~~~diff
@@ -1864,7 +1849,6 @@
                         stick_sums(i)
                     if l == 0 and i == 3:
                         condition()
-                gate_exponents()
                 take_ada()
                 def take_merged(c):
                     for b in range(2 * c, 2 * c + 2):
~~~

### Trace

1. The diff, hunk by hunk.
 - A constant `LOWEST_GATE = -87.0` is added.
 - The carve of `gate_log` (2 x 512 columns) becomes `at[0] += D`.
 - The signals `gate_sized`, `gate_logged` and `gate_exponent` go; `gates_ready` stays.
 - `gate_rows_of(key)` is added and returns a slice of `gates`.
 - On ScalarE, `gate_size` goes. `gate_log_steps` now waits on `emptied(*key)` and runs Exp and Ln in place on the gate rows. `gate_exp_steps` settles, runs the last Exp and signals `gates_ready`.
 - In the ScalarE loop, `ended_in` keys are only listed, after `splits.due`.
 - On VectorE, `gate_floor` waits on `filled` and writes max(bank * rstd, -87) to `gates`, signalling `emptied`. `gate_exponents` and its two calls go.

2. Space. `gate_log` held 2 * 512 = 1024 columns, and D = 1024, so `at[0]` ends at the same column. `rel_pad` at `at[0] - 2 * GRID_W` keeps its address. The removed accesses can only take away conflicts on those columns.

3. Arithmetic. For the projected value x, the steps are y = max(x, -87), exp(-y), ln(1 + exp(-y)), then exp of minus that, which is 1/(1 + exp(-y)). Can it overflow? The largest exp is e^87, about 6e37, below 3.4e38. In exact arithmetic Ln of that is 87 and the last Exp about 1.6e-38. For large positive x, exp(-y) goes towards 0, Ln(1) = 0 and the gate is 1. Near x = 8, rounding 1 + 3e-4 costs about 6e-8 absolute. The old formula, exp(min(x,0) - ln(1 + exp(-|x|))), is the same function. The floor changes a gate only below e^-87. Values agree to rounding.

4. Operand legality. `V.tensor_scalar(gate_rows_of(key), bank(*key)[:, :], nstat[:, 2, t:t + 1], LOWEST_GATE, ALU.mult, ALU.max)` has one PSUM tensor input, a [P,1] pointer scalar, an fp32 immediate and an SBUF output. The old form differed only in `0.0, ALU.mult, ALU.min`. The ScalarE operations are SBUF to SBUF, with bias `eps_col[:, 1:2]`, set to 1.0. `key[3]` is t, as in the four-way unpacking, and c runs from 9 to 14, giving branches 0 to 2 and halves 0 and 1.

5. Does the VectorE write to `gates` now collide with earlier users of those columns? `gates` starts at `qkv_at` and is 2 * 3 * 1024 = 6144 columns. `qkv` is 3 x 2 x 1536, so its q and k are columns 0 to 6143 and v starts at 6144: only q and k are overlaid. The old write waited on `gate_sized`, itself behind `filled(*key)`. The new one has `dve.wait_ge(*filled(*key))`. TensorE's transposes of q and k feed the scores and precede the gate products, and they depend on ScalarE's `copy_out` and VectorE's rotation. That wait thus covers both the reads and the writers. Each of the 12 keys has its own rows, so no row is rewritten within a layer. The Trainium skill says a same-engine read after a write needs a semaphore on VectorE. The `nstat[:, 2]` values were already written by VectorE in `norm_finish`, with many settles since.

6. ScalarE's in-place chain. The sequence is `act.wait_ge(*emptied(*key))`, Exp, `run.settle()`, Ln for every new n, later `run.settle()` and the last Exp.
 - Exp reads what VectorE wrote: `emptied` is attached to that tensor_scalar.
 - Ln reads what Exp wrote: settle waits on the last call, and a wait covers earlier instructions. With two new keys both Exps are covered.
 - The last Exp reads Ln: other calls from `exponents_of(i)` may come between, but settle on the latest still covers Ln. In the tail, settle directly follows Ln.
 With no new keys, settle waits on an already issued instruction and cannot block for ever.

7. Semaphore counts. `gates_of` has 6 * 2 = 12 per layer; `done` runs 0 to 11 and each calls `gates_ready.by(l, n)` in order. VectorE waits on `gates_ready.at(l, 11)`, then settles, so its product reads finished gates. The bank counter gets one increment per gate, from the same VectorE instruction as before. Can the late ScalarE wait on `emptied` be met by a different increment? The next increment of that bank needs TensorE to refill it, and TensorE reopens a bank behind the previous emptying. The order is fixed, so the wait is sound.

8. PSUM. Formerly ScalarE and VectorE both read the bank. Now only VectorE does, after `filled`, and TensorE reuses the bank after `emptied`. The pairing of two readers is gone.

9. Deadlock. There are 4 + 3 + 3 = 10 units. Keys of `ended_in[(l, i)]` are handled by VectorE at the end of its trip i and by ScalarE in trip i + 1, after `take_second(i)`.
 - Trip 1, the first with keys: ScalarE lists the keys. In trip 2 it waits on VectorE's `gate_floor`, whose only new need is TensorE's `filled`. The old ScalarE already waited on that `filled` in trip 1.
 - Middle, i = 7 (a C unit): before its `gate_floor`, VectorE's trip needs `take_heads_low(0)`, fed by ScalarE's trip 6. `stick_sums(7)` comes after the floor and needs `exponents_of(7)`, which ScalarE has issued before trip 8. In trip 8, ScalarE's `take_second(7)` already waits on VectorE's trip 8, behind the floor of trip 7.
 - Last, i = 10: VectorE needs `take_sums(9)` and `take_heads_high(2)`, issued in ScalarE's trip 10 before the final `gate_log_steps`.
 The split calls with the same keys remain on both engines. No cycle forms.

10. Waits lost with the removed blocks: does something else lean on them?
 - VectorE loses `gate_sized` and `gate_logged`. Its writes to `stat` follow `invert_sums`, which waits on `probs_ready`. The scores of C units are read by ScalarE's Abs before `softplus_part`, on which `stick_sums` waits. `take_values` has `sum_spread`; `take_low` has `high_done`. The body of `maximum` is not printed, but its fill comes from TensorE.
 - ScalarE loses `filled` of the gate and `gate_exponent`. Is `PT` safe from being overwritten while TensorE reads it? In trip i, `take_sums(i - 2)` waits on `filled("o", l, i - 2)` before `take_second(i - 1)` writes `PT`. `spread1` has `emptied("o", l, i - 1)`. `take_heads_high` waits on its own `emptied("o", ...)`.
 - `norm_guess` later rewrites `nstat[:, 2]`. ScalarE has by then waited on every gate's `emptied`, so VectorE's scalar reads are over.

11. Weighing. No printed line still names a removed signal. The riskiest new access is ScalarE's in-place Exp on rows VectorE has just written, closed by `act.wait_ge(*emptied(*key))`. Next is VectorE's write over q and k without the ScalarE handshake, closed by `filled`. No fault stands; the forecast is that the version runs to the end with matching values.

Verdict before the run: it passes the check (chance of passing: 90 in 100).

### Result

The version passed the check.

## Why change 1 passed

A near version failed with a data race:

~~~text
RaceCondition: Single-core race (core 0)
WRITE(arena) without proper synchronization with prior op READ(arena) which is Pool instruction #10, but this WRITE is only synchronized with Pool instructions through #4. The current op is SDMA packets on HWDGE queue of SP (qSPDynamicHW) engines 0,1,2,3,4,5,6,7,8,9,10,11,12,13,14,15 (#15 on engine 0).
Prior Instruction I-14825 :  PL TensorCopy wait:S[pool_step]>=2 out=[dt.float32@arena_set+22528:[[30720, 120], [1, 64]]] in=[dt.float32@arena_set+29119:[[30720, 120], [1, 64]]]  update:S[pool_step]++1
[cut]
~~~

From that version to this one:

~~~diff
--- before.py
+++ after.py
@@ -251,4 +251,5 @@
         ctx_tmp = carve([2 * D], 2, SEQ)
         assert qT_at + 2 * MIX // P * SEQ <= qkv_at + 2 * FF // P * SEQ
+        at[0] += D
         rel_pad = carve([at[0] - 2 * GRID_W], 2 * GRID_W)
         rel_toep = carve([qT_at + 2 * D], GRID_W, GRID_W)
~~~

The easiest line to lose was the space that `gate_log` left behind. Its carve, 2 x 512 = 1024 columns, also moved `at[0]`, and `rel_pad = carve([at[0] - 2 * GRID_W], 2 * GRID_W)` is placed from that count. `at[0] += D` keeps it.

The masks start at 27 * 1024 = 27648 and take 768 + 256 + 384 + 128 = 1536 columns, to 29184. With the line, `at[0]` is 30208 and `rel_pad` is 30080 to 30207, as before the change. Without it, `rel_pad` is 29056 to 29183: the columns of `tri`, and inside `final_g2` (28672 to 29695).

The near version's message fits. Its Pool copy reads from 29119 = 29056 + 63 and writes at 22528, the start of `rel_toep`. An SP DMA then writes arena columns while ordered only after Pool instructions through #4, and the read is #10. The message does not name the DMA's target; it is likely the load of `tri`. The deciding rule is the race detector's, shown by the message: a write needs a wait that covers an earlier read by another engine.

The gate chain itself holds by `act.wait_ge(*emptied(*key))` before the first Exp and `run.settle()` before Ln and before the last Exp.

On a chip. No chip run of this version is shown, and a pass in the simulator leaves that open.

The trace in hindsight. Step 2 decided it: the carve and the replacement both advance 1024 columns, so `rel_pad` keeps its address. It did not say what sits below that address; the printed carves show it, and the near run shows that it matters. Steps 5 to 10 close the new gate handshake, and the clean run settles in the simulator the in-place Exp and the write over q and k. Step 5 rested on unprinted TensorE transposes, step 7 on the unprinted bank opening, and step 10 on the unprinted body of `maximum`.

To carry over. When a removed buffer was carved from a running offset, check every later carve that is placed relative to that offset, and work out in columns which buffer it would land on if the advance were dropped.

> **TASK REQUIREMENTS**:
Check each line of the records for the string "loses" and copy those that have it.

> **ANSWER FOR THE TASK**:
 - VectorE loses `gate_sized` and `gate_logged`. Its writes to `stat` follow `invert_sums`, which waits on `probs_ready`. The scores of C units are read by ScalarE's Abs before `softplus_part`, on which `stick_sums` waits. `take_values` has `sum_spread`; `take_low` has `high_done`. The body of `maximum` is not printed, but its fill comes from TensorE.
 - ScalarE loses `filled` of the gate and `gate_exponent`. Is `PT` safe from being overwritten while TensorE reads it? In trip i, `take_sums(i - 2)` waits on `filled("o", l, i - 2)` before `take_second(i - 1)` writes `PT`. `spread1` has `emptied("o", l, i - 1)`. `take_heads_high` waits on its own `emptied("o", ...)`.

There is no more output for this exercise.